RECORDED DATA
BEGIN

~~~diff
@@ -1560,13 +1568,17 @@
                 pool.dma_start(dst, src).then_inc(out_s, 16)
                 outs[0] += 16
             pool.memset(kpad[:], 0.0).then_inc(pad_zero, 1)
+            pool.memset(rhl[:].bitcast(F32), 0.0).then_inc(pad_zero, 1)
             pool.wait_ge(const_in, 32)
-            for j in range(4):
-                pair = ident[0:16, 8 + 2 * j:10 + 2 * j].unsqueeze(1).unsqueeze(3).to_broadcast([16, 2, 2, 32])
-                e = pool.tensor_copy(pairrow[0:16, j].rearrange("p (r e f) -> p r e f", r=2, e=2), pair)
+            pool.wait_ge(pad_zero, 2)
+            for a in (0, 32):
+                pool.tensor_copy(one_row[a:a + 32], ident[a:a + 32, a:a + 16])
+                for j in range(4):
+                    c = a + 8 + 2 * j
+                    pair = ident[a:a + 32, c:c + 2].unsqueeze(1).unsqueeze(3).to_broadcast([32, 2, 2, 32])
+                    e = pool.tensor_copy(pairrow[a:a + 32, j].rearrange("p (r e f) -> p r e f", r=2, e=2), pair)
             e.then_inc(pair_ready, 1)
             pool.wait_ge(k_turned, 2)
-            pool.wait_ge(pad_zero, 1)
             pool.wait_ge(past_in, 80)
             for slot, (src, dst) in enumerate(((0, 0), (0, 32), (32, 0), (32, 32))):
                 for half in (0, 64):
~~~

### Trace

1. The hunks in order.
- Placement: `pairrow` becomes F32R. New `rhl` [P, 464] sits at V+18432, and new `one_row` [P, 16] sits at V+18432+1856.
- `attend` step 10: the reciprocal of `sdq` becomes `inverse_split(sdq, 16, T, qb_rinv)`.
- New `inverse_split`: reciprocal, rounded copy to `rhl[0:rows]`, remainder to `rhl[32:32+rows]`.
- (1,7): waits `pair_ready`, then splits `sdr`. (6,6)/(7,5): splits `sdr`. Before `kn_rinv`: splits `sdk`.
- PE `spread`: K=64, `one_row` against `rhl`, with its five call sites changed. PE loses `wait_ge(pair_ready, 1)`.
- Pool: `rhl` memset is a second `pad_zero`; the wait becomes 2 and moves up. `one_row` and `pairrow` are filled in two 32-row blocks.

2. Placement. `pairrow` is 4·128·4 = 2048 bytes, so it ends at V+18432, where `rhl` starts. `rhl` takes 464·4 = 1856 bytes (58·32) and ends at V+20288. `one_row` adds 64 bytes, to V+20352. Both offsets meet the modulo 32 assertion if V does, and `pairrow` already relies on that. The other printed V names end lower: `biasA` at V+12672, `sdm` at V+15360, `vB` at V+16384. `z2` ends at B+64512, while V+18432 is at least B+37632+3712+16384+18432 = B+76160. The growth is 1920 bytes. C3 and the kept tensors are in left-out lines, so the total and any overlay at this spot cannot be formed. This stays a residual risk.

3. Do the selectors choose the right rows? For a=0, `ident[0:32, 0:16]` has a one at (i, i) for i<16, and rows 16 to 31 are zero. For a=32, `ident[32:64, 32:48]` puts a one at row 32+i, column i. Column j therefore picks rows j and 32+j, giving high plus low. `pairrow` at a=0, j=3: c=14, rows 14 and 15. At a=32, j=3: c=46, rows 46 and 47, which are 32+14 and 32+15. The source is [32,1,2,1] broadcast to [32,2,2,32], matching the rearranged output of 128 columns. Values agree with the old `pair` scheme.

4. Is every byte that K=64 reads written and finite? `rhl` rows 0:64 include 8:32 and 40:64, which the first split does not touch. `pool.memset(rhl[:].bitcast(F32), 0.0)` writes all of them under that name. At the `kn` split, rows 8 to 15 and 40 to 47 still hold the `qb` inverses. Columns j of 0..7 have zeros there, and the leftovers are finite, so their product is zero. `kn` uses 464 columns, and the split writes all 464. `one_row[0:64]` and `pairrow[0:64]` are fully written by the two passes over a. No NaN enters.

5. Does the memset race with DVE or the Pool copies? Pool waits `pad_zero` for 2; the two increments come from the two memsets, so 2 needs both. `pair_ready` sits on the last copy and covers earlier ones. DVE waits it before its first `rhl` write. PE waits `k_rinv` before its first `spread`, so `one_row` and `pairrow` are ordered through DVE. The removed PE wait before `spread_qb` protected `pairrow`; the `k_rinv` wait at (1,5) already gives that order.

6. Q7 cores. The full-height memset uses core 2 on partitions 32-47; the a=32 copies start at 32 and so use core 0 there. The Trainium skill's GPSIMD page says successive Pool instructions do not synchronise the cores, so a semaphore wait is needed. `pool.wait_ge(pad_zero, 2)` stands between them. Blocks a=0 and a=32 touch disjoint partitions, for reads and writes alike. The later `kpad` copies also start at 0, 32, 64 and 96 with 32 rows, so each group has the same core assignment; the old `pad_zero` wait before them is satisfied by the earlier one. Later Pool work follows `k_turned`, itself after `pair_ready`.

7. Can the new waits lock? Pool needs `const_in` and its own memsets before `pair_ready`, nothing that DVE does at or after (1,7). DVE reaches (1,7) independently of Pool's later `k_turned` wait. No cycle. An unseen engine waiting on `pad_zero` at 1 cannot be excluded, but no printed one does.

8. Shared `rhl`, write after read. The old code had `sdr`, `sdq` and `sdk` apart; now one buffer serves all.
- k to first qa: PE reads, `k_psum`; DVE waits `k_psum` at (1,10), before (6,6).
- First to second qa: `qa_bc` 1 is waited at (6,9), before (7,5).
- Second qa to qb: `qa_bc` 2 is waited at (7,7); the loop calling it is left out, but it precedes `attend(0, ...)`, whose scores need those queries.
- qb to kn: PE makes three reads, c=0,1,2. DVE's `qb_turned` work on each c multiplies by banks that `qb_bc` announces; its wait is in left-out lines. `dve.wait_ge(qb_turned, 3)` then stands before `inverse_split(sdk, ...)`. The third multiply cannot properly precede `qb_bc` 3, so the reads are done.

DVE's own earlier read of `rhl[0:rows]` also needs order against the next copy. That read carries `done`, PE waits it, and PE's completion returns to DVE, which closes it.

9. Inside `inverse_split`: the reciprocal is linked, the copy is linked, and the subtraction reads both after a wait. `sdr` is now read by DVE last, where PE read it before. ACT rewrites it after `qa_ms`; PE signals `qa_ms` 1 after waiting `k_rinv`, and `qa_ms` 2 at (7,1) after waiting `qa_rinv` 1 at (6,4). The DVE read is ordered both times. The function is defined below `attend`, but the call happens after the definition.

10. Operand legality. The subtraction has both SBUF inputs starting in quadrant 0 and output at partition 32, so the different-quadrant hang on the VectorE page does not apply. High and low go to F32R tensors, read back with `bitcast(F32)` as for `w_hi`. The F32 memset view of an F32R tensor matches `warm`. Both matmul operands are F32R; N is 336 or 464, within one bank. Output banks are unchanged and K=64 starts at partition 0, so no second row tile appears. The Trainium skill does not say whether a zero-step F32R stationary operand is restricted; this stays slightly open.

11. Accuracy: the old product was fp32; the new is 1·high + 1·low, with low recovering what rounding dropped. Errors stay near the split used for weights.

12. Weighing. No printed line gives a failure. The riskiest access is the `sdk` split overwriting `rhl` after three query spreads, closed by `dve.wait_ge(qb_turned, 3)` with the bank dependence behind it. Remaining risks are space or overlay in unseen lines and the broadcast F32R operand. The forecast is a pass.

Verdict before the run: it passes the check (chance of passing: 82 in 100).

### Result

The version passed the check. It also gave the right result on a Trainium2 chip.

END

WHAT NEEDS TO BE DONE
Beginning with the very first line of the material, please return exactly each line down to and including the one with "two 32-row blocks.".

RESPONSE
~~~diff
@@ -1560,13 +1568,17 @@
                 pool.dma_start(dst, src).then_inc(out_s, 16)
                 outs[0] += 16
             pool.memset(kpad[:], 0.0).then_inc(pad_zero, 1)
+            pool.memset(rhl[:].bitcast(F32), 0.0).then_inc(pad_zero, 1)
             pool.wait_ge(const_in, 32)
-            for j in range(4):
-                pair = ident[0:16, 8 + 2 * j:10 + 2 * j].unsqueeze(1).unsqueeze(3).to_broadcast([16, 2, 2, 32])
-                e = pool.tensor_copy(pairrow[0:16, j].rearrange("p (r e f) -> p r e f", r=2, e=2), pair)
+            pool.wait_ge(pad_zero, 2)
+            for a in (0, 32):
+                pool.tensor_copy(one_row[a:a + 32], ident[a:a + 32, a:a + 16])
+                for j in range(4):
+                    c = a + 8 + 2 * j
+                    pair = ident[a:a + 32, c:c + 2].unsqueeze(1).unsqueeze(3).to_broadcast([32, 2, 2, 32])
+                    e = pool.tensor_copy(pairrow[a:a + 32, j].rearrange("p (r e f) -> p r e f", r=2, e=2), pair)
             e.then_inc(pair_ready, 1)
             pool.wait_ge(k_turned, 2)
-            pool.wait_ge(pad_zero, 1)
             pool.wait_ge(past_in, 80)
             for slot, (src, dst) in enumerate(((0, 0), (0, 32), (32, 0), (32, 32))):
                 for half in (0, 64):
~~~

### Trace

1. The hunks in order.
- Placement: `pairrow` becomes F32R. New `rhl` [P, 464] sits at V+18432, and new `one_row` [P, 16] sits at V+18432+1856.
- `attend` step 10: the reciprocal of `sdq` becomes `inverse_split(sdq, 16, T, qb_rinv)`.
- New `inverse_split`: reciprocal, rounded copy to `rhl[0:rows]`, remainder to `rhl[32:32+rows]`.
- (1,7): waits `pair_ready`, then splits `sdr`. (6,6)/(7,5): splits `sdr`. Before `kn_rinv`: splits `sdk`.
- PE `spread`: K=64, `one_row` against `rhl`, with its five call sites changed. PE loses `wait_ge(pair_ready, 1)`.
- Pool: `rhl` memset is a second `pad_zero`; the wait becomes 2 and moves up. `one_row` and `pairrow` are filled in two 32-row blocks.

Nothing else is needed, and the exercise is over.